TASK ITEM :: Below are some records. Return exactly the lines from the one containing "line 496, in body: pieces(i, first, g, kk)" through the one containing "line 935, in", both included, and only those.

GIVEN INFORMATION ::
· · · · ·

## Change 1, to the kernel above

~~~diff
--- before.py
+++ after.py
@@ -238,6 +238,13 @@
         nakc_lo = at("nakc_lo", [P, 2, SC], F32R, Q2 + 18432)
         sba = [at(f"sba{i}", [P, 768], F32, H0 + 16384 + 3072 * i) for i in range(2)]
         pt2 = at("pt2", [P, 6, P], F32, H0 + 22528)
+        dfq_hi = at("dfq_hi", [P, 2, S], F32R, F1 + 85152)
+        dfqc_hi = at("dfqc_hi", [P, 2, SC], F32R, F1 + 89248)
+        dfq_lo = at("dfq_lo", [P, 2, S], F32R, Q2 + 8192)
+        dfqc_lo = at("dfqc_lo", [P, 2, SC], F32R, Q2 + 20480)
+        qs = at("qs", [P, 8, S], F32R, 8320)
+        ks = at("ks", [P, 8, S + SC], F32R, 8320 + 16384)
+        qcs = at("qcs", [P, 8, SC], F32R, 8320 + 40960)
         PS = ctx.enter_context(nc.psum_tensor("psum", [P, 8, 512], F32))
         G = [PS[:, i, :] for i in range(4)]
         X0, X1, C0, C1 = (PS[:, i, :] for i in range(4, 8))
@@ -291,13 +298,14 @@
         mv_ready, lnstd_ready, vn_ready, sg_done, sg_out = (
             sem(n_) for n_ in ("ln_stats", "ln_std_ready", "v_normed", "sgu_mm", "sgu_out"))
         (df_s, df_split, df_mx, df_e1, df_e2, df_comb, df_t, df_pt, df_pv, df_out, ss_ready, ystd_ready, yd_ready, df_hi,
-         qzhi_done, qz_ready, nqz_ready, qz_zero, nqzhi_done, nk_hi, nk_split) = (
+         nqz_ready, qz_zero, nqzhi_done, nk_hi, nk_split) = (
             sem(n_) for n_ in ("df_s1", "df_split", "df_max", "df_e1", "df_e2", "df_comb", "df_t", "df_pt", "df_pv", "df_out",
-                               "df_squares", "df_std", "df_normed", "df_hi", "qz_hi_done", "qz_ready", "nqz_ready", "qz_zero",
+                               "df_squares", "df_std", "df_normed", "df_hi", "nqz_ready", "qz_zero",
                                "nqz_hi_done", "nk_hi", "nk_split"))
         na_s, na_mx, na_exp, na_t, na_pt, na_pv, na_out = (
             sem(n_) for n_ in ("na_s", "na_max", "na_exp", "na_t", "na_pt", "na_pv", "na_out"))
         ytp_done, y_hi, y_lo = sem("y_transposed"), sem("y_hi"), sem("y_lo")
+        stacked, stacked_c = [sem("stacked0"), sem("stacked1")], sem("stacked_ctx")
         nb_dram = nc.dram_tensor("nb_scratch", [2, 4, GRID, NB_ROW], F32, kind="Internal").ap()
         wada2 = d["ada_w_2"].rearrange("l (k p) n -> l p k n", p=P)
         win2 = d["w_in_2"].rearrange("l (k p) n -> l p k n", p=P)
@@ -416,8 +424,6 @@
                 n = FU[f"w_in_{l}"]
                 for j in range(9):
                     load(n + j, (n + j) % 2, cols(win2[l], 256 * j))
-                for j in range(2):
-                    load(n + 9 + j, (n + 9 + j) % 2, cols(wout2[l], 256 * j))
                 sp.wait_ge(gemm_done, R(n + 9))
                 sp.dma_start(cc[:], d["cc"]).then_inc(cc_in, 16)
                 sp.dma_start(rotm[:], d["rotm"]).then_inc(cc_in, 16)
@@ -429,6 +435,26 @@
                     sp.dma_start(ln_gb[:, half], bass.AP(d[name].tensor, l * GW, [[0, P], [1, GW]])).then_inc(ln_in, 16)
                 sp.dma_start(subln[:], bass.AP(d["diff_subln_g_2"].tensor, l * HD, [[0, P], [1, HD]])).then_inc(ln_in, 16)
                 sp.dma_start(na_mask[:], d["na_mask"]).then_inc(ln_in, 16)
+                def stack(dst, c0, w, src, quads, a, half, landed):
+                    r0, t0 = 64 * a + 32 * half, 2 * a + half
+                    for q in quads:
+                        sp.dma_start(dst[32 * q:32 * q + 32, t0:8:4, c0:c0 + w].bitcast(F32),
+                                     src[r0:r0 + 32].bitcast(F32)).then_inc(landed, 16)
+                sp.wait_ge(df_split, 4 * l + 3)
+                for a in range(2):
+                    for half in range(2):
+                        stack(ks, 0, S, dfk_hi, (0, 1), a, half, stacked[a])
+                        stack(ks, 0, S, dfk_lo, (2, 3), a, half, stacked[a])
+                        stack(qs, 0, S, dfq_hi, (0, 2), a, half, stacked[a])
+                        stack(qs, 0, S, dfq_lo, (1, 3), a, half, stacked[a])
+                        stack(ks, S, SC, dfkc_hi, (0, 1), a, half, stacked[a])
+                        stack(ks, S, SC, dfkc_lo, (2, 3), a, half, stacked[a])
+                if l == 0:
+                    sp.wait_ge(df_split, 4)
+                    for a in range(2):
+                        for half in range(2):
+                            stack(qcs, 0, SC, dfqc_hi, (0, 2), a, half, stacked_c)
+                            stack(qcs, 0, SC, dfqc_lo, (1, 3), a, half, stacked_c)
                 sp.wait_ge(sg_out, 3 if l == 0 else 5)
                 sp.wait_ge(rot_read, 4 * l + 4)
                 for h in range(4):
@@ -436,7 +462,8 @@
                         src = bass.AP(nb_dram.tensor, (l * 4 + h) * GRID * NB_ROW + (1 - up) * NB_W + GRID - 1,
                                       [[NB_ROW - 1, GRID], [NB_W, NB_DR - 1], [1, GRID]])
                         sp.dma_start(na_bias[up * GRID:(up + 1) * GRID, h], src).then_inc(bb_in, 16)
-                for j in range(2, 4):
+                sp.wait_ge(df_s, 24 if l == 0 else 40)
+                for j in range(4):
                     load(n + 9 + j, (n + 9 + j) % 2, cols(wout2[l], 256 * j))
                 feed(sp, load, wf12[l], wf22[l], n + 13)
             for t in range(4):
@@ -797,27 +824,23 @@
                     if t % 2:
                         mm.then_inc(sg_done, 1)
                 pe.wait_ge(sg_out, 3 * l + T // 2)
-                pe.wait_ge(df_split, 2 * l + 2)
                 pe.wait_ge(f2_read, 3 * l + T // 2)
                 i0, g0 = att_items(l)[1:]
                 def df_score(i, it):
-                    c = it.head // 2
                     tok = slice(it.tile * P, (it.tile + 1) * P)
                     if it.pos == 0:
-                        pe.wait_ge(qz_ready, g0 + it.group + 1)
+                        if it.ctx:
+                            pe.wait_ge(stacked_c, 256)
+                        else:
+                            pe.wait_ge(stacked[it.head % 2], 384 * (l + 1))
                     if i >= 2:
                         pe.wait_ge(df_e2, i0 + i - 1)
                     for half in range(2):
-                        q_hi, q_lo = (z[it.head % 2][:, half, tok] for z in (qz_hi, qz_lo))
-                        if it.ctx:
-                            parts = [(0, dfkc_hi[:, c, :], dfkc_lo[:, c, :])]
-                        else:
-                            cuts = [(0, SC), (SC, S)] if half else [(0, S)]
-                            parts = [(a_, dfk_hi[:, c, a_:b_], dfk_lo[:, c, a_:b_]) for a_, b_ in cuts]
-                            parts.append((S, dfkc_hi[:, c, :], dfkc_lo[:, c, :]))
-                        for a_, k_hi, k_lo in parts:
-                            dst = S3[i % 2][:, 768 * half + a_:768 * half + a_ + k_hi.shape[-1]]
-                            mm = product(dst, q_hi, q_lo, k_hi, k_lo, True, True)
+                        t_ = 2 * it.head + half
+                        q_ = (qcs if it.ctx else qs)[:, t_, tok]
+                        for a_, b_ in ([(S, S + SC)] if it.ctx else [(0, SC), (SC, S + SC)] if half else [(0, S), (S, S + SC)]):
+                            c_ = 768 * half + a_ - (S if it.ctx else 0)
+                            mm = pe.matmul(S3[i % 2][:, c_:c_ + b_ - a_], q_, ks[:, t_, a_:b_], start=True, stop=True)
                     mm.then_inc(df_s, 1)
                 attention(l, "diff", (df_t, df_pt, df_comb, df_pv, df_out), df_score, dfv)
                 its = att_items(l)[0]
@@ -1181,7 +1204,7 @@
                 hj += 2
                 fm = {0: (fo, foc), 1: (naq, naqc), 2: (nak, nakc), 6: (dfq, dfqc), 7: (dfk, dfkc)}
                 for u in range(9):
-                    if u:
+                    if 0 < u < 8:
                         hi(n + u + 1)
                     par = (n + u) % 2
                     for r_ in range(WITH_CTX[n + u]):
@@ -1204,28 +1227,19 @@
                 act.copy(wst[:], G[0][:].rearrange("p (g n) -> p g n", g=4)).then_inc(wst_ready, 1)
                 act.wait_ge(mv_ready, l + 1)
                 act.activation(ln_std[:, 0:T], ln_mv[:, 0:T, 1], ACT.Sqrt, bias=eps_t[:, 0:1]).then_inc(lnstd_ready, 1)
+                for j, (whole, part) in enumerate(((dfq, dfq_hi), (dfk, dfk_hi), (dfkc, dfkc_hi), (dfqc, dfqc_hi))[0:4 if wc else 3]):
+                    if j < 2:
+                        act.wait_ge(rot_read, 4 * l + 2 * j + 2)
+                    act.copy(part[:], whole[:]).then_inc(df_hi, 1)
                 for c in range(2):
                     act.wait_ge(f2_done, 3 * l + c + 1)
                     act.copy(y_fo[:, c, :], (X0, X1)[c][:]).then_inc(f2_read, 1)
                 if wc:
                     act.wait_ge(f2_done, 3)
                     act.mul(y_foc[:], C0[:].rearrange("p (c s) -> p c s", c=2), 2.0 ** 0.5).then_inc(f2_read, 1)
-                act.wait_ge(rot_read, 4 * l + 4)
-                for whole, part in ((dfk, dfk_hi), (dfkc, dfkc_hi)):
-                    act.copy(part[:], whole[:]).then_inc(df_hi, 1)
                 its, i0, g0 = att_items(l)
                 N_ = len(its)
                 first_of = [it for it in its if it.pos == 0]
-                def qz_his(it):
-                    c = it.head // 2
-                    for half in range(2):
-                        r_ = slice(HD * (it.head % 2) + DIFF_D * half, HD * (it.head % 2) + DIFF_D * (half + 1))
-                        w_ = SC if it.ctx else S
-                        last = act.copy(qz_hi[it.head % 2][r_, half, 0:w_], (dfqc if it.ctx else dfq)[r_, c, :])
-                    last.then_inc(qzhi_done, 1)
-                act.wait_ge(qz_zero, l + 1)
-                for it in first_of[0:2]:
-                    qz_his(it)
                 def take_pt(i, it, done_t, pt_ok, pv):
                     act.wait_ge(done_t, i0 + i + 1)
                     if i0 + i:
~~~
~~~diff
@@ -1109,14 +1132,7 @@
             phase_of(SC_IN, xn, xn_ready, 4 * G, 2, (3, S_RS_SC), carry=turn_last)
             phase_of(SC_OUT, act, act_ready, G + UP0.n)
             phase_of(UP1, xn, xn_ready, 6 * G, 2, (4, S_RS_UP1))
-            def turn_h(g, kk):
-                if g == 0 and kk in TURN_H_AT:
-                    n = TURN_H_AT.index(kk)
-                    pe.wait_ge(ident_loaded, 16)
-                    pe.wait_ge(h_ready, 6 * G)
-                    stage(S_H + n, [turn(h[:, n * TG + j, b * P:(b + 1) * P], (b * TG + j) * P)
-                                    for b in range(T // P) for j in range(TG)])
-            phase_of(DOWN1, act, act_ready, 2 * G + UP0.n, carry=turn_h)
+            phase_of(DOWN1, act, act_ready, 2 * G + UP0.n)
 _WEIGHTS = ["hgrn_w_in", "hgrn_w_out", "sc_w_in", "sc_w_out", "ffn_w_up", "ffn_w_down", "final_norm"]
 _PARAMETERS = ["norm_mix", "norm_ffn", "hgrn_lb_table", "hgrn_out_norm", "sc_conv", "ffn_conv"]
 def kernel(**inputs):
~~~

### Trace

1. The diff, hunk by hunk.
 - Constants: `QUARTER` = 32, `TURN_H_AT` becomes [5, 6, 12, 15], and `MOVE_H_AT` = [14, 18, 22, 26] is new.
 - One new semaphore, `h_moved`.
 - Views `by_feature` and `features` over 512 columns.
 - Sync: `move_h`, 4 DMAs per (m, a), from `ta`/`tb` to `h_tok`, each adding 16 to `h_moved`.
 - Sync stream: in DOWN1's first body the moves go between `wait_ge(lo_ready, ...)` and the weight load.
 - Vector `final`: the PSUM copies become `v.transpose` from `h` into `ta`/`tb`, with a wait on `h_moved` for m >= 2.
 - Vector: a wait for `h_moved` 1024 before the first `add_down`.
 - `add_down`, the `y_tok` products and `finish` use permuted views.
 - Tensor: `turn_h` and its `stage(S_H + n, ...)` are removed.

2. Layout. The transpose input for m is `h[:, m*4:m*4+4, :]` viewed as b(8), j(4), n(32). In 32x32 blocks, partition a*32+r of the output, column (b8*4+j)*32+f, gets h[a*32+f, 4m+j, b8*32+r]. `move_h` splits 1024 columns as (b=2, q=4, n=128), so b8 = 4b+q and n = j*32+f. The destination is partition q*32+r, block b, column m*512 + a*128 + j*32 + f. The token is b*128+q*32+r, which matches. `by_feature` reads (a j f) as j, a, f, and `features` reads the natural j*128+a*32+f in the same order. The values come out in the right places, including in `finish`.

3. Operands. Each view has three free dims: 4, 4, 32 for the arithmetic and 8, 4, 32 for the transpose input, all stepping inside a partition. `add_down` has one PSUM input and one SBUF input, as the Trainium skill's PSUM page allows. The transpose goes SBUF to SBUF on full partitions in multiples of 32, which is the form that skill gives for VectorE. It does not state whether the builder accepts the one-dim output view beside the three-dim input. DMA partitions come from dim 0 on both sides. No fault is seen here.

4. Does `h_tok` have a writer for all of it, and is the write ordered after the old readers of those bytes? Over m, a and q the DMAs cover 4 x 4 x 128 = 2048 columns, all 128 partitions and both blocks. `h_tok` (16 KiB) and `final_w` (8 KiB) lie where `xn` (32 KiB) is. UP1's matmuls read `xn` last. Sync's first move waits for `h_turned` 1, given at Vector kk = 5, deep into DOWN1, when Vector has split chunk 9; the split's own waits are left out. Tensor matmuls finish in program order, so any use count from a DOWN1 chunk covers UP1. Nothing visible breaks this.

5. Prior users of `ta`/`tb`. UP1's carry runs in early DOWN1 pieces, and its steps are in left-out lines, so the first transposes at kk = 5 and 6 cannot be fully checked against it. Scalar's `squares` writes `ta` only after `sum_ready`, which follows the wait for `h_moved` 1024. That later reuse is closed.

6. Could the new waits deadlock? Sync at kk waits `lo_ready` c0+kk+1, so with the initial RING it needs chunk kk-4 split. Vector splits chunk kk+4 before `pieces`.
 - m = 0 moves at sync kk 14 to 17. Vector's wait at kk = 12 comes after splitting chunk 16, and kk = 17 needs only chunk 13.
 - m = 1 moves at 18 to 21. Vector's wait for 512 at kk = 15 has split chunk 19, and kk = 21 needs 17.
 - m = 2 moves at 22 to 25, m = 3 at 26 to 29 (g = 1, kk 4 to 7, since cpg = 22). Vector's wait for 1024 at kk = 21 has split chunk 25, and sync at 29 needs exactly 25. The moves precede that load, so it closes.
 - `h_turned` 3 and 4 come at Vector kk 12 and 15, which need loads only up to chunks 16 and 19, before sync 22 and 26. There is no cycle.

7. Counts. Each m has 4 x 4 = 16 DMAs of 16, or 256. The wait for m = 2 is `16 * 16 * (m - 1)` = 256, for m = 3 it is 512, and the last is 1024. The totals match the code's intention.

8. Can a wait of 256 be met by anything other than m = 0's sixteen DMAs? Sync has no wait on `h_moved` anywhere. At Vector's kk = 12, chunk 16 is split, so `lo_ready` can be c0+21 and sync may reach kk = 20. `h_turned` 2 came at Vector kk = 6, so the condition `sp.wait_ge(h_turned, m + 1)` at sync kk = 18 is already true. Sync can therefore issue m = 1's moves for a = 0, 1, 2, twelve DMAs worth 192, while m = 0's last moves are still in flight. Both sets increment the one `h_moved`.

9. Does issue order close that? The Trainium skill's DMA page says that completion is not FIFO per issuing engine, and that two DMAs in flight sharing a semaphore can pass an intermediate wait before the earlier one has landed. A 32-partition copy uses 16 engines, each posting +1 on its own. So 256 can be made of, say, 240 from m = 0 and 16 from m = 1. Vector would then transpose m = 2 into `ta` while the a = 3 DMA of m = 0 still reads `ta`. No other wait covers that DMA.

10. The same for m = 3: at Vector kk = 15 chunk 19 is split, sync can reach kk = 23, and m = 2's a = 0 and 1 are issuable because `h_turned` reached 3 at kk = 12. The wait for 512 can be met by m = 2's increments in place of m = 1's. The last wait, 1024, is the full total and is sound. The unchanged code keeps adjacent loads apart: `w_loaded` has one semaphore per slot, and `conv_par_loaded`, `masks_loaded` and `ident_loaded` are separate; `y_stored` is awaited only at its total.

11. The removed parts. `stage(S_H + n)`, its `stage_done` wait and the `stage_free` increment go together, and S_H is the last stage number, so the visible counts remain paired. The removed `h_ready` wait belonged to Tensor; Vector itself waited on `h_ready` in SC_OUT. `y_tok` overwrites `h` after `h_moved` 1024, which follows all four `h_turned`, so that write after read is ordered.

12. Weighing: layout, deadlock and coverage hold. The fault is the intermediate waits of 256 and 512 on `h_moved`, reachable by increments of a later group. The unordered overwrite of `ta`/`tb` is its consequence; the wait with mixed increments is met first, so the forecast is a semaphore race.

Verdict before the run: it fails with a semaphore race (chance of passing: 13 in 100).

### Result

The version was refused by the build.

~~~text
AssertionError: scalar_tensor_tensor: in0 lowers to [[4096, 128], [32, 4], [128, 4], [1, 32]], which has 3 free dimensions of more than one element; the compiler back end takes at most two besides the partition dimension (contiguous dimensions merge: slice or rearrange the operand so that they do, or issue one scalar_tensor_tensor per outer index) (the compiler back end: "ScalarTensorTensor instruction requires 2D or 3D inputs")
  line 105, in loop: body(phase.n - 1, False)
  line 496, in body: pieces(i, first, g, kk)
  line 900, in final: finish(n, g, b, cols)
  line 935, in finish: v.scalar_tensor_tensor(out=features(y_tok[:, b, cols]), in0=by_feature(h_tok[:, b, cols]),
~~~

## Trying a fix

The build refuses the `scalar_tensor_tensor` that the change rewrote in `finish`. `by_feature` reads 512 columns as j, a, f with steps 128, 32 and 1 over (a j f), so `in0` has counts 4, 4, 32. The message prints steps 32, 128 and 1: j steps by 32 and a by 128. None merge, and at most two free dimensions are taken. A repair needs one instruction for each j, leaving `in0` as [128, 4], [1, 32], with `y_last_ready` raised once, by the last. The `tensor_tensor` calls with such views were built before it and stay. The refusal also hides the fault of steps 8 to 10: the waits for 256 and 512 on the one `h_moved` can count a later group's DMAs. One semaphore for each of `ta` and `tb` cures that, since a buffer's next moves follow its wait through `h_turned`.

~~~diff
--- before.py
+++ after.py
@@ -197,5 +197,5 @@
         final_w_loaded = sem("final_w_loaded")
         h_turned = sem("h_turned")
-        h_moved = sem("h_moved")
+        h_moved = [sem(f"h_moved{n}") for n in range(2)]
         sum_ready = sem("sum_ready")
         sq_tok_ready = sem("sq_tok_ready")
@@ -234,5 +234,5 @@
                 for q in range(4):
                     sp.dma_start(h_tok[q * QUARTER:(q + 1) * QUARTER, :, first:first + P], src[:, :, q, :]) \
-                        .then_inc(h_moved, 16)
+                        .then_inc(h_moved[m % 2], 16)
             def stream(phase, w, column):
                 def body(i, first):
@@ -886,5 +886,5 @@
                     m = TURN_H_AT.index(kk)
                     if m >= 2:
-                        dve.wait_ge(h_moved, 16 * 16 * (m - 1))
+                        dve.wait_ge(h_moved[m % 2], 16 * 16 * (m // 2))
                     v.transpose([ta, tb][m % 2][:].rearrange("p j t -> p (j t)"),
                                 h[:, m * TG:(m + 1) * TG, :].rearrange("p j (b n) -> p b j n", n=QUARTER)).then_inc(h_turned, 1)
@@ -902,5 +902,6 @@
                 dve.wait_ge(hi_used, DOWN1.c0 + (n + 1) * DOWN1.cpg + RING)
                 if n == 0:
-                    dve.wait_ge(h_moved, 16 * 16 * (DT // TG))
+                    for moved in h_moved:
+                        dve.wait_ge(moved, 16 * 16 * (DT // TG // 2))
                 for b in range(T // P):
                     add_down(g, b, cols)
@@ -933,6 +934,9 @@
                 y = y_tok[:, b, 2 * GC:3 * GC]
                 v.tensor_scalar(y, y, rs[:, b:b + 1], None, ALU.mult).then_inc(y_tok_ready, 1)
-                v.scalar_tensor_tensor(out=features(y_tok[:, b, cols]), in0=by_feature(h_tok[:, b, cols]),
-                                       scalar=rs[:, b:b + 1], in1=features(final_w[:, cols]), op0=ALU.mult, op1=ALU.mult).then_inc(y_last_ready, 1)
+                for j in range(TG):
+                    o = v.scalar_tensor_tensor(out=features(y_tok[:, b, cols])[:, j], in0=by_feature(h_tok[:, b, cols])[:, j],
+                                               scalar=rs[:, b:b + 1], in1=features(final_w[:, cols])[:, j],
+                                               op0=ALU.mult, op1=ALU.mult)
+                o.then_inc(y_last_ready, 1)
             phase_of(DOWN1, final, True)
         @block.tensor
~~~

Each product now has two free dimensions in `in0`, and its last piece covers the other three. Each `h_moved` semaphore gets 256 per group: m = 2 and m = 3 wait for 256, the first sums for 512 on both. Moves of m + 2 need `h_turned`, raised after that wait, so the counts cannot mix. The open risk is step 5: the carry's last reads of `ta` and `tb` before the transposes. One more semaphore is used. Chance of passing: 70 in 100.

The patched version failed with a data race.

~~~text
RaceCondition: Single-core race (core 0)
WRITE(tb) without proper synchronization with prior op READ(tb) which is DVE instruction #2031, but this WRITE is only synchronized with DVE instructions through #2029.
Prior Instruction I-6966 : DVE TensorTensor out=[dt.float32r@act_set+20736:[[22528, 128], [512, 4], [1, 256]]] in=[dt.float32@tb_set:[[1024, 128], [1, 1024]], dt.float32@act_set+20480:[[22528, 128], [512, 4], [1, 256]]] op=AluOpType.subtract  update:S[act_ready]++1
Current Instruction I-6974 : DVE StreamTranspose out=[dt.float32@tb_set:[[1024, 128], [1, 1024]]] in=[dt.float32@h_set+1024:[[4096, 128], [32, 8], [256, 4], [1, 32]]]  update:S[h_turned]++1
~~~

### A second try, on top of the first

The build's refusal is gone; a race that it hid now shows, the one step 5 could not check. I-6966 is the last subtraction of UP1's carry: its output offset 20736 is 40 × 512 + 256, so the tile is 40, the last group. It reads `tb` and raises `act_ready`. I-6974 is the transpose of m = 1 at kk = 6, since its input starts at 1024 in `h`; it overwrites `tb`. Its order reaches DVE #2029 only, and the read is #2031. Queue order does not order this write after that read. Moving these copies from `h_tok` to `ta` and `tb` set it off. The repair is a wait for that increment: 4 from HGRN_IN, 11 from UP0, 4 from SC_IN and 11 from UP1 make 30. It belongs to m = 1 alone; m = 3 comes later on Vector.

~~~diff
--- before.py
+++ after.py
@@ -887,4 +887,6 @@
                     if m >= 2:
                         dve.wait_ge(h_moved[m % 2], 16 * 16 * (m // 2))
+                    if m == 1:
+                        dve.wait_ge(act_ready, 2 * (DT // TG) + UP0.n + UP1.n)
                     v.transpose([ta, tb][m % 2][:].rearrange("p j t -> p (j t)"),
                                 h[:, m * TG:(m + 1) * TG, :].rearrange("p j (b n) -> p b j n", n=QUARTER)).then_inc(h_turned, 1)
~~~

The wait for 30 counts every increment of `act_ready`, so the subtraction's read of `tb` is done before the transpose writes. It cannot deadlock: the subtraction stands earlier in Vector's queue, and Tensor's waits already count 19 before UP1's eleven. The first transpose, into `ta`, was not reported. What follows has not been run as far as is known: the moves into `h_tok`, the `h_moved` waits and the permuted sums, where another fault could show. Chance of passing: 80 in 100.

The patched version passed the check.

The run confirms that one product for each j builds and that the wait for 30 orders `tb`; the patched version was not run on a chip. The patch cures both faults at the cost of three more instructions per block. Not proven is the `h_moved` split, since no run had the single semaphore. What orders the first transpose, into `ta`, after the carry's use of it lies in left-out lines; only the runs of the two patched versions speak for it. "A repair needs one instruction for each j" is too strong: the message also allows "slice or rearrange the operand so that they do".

· · · · ·

RESULT FOR THIS TASK ::
  line 496, in body: pieces(i, first, g, kk)
  line 900, in final: finish(n, g, b, cols)
  line 935, in finish: v.scalar_tensor_tensor(out=features(y_tok[:, b, cols]), in0=by_feature(h_tok[:, b, cols]),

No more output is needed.